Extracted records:
________________________________________
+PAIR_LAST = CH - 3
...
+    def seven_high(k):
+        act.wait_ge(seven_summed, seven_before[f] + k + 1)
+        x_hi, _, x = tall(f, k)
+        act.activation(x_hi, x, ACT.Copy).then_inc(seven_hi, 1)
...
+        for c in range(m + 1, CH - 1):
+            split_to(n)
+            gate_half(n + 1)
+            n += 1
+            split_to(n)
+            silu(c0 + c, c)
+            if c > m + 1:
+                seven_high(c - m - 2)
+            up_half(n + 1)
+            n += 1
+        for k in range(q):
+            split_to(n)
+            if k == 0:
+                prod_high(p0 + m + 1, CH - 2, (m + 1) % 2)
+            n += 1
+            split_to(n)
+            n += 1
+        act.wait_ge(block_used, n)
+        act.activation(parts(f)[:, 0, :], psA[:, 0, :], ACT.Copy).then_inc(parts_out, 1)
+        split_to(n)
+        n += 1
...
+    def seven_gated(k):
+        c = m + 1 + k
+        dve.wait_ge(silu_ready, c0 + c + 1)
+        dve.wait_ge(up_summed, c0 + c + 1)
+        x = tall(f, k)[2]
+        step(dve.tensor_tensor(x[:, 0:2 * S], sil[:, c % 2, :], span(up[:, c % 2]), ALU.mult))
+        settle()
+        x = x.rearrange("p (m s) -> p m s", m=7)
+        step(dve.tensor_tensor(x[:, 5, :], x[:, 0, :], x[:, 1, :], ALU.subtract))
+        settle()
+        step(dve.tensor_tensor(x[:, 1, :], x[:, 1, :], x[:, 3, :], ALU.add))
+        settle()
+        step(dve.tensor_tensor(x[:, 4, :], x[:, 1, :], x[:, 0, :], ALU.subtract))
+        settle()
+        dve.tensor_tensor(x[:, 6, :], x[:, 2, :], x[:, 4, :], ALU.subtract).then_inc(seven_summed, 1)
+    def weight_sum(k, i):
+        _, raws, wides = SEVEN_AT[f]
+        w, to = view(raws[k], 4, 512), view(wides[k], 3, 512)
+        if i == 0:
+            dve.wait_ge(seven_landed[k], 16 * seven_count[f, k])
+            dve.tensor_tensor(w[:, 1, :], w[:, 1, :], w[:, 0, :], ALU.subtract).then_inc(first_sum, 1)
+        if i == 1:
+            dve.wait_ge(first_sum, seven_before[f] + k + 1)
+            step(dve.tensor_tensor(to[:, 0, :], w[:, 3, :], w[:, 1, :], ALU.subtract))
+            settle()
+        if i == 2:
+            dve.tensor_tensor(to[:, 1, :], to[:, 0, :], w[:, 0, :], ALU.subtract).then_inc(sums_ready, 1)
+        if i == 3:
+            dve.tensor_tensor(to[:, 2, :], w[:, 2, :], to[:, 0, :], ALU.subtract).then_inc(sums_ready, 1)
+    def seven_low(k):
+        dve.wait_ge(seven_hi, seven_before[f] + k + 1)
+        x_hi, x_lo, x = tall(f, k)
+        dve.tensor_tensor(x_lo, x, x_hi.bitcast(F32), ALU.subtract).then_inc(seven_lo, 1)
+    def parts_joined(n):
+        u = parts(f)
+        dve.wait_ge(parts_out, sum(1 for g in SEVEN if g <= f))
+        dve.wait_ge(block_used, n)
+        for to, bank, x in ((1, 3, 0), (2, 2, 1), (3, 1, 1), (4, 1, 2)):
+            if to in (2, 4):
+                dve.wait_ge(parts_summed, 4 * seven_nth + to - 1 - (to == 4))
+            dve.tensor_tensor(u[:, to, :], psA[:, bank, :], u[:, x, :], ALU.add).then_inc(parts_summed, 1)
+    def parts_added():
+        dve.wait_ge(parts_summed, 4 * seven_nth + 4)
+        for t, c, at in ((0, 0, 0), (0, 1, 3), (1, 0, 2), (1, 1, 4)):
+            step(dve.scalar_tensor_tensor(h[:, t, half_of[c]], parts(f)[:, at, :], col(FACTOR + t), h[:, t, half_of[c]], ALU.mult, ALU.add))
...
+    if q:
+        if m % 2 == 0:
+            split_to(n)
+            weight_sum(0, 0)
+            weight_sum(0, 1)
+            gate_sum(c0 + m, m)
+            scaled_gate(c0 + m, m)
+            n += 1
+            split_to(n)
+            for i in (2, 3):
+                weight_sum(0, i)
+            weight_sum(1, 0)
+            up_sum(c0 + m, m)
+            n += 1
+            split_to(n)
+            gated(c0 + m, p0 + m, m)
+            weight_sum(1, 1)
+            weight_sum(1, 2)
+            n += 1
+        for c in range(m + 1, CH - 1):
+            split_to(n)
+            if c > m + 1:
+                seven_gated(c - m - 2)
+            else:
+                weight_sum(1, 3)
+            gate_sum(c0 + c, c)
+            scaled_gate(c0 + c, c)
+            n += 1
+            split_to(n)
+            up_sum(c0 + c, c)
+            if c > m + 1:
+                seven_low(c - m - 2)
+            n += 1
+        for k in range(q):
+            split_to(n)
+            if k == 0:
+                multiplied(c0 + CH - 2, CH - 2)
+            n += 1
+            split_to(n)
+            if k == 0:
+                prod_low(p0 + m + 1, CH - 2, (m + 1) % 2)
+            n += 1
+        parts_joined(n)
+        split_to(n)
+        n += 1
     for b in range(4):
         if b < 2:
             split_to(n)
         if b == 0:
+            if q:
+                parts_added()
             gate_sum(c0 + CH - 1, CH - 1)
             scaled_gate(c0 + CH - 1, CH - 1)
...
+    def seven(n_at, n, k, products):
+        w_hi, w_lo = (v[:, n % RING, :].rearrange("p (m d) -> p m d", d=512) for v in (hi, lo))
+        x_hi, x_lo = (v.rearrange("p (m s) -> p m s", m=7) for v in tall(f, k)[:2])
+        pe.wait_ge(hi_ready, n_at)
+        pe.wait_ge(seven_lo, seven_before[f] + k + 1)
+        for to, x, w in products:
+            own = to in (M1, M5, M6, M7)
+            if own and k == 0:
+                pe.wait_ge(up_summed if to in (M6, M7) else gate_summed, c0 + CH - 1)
________________________________________
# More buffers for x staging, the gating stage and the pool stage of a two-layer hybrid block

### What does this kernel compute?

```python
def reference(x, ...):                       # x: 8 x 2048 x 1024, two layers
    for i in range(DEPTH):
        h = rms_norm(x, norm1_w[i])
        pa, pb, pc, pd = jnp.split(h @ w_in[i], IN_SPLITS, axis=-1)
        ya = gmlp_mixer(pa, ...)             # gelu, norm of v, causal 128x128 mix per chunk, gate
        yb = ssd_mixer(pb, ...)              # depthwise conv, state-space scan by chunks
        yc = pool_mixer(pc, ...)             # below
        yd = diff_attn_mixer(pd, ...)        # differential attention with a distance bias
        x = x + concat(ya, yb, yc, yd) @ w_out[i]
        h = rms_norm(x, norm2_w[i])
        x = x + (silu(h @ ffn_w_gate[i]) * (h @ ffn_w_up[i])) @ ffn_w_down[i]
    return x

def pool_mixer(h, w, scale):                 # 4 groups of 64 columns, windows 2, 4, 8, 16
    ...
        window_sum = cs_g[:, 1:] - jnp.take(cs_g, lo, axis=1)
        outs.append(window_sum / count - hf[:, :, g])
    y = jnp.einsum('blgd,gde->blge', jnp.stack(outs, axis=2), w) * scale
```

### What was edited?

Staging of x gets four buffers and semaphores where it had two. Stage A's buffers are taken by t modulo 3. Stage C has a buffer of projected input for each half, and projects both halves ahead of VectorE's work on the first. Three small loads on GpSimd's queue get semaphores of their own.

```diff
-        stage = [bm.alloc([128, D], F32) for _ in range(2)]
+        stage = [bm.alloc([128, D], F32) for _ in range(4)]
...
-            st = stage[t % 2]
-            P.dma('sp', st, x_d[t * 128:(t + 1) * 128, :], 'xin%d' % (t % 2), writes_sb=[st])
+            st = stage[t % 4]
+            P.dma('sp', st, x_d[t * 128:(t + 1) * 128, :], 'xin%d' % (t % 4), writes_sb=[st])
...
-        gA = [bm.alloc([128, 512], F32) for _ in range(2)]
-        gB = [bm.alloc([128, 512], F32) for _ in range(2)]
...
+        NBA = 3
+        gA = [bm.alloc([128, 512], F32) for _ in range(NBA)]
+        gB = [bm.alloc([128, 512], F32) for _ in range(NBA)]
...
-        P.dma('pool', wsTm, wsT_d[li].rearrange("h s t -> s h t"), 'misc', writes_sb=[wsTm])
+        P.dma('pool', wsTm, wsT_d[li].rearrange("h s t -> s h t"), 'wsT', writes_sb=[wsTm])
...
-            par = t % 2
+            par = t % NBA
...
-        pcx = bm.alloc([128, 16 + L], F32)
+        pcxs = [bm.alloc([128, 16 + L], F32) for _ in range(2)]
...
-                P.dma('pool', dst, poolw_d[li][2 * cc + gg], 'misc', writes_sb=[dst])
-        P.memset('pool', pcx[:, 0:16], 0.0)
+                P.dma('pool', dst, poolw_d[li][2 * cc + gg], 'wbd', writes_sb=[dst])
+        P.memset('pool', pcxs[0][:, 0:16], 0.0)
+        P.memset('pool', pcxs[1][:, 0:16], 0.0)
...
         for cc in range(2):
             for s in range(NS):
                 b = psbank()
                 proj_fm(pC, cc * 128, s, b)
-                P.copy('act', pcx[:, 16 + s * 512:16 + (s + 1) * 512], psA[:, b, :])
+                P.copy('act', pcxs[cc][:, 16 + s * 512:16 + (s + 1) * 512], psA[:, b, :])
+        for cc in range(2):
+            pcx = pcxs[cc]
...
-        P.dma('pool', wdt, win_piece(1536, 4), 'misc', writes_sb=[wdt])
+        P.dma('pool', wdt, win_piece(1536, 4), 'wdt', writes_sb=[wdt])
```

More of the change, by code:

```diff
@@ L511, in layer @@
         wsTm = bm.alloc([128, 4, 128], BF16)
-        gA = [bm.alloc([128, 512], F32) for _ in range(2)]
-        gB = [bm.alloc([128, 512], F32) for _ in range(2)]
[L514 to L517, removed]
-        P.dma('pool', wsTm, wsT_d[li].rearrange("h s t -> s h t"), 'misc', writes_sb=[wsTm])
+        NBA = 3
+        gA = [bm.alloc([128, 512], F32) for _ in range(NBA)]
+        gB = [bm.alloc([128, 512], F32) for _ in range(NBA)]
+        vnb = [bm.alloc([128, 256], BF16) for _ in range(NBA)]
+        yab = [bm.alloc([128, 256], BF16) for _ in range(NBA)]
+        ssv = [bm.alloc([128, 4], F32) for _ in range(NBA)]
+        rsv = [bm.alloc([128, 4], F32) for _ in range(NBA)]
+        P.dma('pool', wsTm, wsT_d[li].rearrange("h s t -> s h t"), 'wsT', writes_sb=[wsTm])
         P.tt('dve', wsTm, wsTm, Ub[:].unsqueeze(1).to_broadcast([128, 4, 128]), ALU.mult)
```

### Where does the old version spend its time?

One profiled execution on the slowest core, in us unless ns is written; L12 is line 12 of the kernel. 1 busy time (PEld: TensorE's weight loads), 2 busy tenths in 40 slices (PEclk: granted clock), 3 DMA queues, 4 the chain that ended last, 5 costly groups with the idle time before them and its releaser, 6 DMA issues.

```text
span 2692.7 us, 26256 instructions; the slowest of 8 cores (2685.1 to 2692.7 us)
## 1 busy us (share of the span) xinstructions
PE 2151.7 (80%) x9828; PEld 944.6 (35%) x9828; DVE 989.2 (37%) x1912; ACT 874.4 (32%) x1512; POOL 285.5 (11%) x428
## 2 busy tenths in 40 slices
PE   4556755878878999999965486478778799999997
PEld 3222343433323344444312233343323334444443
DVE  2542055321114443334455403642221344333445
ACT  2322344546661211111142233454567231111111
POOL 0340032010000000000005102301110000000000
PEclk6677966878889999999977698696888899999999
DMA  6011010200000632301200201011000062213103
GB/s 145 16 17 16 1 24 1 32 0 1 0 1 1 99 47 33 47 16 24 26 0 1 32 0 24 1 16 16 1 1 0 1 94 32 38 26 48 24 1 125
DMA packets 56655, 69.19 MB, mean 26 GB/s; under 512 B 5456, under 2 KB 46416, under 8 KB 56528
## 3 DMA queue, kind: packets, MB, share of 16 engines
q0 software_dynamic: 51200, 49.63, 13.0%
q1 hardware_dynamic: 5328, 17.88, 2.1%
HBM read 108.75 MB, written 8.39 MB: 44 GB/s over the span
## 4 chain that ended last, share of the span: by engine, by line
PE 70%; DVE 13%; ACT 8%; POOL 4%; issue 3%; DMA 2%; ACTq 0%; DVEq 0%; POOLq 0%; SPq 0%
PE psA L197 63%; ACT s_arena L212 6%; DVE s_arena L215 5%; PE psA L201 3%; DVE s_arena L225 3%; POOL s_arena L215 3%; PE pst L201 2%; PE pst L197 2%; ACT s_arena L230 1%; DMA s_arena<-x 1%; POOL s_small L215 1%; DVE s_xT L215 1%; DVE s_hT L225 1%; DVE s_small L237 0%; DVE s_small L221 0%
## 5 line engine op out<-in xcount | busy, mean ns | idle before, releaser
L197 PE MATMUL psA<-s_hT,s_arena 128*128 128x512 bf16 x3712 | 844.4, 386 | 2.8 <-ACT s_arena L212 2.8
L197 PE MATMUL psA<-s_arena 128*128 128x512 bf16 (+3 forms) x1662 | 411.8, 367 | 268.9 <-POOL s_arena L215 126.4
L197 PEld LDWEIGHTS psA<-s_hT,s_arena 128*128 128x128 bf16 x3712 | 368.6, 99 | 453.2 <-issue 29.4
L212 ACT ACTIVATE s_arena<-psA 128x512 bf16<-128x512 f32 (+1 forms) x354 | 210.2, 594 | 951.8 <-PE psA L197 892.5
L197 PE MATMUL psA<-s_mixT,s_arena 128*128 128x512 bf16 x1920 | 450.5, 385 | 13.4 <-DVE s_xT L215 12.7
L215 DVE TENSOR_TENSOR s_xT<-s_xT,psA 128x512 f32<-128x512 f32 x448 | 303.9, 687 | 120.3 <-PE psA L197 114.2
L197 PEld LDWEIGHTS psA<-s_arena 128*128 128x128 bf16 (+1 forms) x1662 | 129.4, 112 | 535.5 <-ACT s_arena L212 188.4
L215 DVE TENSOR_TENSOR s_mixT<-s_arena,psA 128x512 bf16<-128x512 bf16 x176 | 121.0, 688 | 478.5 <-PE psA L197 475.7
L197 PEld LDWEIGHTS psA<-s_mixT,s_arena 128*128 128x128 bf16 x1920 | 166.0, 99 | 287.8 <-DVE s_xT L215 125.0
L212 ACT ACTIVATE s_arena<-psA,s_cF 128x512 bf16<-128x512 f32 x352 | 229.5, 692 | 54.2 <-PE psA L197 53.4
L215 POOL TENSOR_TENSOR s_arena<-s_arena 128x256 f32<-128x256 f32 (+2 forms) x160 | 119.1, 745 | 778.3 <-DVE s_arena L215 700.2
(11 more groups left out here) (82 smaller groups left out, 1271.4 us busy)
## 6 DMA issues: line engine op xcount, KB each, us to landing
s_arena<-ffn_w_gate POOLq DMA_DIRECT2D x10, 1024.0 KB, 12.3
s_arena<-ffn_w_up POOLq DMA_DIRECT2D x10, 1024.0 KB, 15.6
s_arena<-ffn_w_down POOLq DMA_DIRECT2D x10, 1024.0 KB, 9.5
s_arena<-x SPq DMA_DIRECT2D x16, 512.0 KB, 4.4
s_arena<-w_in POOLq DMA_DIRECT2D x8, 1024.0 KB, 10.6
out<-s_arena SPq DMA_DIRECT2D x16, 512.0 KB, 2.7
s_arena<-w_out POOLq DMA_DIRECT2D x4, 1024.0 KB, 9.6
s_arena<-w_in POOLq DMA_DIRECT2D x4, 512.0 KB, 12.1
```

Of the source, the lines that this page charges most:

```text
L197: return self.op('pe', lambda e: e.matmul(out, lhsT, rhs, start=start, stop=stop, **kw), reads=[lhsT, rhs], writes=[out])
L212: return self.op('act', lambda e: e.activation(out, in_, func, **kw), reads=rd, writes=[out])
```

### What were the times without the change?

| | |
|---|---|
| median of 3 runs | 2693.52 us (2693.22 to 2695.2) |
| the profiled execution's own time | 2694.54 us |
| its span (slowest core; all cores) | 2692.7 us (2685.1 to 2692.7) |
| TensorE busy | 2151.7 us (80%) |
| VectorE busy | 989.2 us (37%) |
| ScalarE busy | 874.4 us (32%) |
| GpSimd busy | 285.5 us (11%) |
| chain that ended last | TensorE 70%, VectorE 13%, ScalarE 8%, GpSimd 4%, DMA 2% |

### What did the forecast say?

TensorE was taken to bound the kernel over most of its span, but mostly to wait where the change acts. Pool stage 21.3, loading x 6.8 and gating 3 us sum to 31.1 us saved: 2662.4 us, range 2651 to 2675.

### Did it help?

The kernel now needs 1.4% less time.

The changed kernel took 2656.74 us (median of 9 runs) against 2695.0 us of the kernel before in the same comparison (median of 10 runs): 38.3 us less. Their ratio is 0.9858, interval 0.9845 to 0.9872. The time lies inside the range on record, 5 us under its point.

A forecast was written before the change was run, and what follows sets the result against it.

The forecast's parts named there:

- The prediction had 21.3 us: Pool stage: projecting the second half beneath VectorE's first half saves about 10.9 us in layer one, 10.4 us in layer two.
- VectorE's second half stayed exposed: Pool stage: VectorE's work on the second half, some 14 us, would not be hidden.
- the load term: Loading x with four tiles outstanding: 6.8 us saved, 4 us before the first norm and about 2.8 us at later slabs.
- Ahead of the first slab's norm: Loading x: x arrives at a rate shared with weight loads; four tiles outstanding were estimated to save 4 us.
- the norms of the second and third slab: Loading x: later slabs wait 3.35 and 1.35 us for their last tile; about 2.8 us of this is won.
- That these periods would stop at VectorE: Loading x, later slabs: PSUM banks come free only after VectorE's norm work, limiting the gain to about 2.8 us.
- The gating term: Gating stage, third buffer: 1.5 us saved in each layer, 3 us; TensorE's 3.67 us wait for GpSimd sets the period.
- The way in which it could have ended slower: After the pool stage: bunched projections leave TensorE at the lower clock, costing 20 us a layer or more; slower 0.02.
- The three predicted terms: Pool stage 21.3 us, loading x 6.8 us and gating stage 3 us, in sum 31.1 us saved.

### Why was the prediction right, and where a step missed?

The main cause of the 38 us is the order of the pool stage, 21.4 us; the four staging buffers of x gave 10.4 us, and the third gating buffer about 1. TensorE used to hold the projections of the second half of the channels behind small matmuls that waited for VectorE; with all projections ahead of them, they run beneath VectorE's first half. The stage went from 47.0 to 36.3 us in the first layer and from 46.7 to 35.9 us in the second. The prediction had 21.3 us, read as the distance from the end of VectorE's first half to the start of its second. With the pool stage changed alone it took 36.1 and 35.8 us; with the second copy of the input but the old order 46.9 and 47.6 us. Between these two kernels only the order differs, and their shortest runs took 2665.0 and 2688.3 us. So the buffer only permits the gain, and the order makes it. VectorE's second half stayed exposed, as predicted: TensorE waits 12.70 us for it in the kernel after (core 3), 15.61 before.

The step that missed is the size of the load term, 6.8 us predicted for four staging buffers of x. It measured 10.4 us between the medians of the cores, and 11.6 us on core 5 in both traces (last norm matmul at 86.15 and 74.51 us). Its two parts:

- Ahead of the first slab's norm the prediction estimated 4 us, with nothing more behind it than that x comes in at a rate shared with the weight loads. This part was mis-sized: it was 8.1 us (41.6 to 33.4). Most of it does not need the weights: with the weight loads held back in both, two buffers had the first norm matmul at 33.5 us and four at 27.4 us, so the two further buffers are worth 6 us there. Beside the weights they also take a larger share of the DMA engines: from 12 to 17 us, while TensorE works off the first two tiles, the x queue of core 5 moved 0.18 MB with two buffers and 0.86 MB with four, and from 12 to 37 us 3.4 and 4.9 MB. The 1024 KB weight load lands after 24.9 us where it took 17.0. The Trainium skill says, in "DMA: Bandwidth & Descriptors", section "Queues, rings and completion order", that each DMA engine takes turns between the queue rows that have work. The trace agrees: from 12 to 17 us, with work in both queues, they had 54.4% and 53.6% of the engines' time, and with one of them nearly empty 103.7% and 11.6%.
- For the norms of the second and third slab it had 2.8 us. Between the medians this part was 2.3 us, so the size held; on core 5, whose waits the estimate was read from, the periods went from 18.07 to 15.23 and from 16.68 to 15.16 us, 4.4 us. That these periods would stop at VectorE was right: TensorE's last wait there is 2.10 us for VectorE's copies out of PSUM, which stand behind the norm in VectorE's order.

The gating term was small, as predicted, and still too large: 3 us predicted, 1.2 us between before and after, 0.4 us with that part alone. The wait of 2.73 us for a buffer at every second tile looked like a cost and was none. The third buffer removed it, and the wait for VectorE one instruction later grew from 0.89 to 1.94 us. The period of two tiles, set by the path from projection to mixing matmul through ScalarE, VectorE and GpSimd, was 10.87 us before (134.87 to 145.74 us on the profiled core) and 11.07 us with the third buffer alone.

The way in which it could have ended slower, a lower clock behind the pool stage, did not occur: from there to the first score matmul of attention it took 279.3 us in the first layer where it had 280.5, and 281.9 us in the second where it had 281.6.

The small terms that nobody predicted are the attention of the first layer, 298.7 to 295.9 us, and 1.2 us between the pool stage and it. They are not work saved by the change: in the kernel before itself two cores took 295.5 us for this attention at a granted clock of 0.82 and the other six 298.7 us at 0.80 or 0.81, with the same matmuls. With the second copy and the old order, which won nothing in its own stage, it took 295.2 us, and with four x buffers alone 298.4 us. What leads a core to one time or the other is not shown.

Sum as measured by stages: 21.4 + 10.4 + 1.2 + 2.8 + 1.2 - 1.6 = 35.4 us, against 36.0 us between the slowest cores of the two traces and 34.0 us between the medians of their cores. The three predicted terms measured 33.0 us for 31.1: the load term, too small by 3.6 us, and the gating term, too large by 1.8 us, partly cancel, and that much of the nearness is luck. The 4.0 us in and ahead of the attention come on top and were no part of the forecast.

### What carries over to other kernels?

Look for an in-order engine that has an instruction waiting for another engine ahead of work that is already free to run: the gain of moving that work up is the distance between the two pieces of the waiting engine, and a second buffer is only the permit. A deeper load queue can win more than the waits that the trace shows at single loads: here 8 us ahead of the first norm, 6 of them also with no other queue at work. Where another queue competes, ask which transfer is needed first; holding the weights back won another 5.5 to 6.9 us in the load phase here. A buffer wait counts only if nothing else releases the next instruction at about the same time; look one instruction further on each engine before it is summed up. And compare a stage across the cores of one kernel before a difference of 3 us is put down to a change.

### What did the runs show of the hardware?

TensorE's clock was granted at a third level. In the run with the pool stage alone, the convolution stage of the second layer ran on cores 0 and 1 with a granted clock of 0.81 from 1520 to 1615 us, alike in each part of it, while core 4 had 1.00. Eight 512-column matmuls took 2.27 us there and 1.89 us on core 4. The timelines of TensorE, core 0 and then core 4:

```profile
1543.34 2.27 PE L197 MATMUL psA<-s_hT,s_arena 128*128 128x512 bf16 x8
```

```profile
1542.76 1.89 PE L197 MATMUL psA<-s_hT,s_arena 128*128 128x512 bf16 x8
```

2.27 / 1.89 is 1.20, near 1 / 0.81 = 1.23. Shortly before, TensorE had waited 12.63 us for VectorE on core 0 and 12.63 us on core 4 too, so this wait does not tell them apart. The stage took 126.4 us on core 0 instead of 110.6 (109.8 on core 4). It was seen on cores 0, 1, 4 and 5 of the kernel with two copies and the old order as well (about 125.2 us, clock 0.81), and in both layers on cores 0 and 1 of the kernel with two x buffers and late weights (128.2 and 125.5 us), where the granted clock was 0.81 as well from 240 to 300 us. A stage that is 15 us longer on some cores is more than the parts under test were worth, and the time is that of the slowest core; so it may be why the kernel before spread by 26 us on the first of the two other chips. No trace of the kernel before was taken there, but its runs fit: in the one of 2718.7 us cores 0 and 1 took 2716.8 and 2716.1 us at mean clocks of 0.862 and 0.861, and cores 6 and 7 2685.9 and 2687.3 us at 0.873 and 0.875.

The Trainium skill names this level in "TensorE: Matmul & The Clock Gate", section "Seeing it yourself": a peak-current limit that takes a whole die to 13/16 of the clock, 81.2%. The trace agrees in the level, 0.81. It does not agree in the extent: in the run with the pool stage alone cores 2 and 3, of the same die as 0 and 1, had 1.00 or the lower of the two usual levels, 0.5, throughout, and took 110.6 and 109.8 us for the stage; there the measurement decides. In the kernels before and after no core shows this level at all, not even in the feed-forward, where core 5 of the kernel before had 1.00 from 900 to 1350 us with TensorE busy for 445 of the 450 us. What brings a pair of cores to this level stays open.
________________________________________
Display each line of the data where "ACTIVATE" occurs.

L212 ACT ACTIVATE s_arena<-psA 128x512 bf16<-128x512 f32 (+1 forms) x354 | 210.2, 594 | 951.8 <-PE psA L197 892.5
L212 ACT ACTIVATE s_arena<-psA,s_cF 128x512 bf16<-128x512 f32 x352 | 229.5, 692 | 54.2 <-PE psA L197 53.4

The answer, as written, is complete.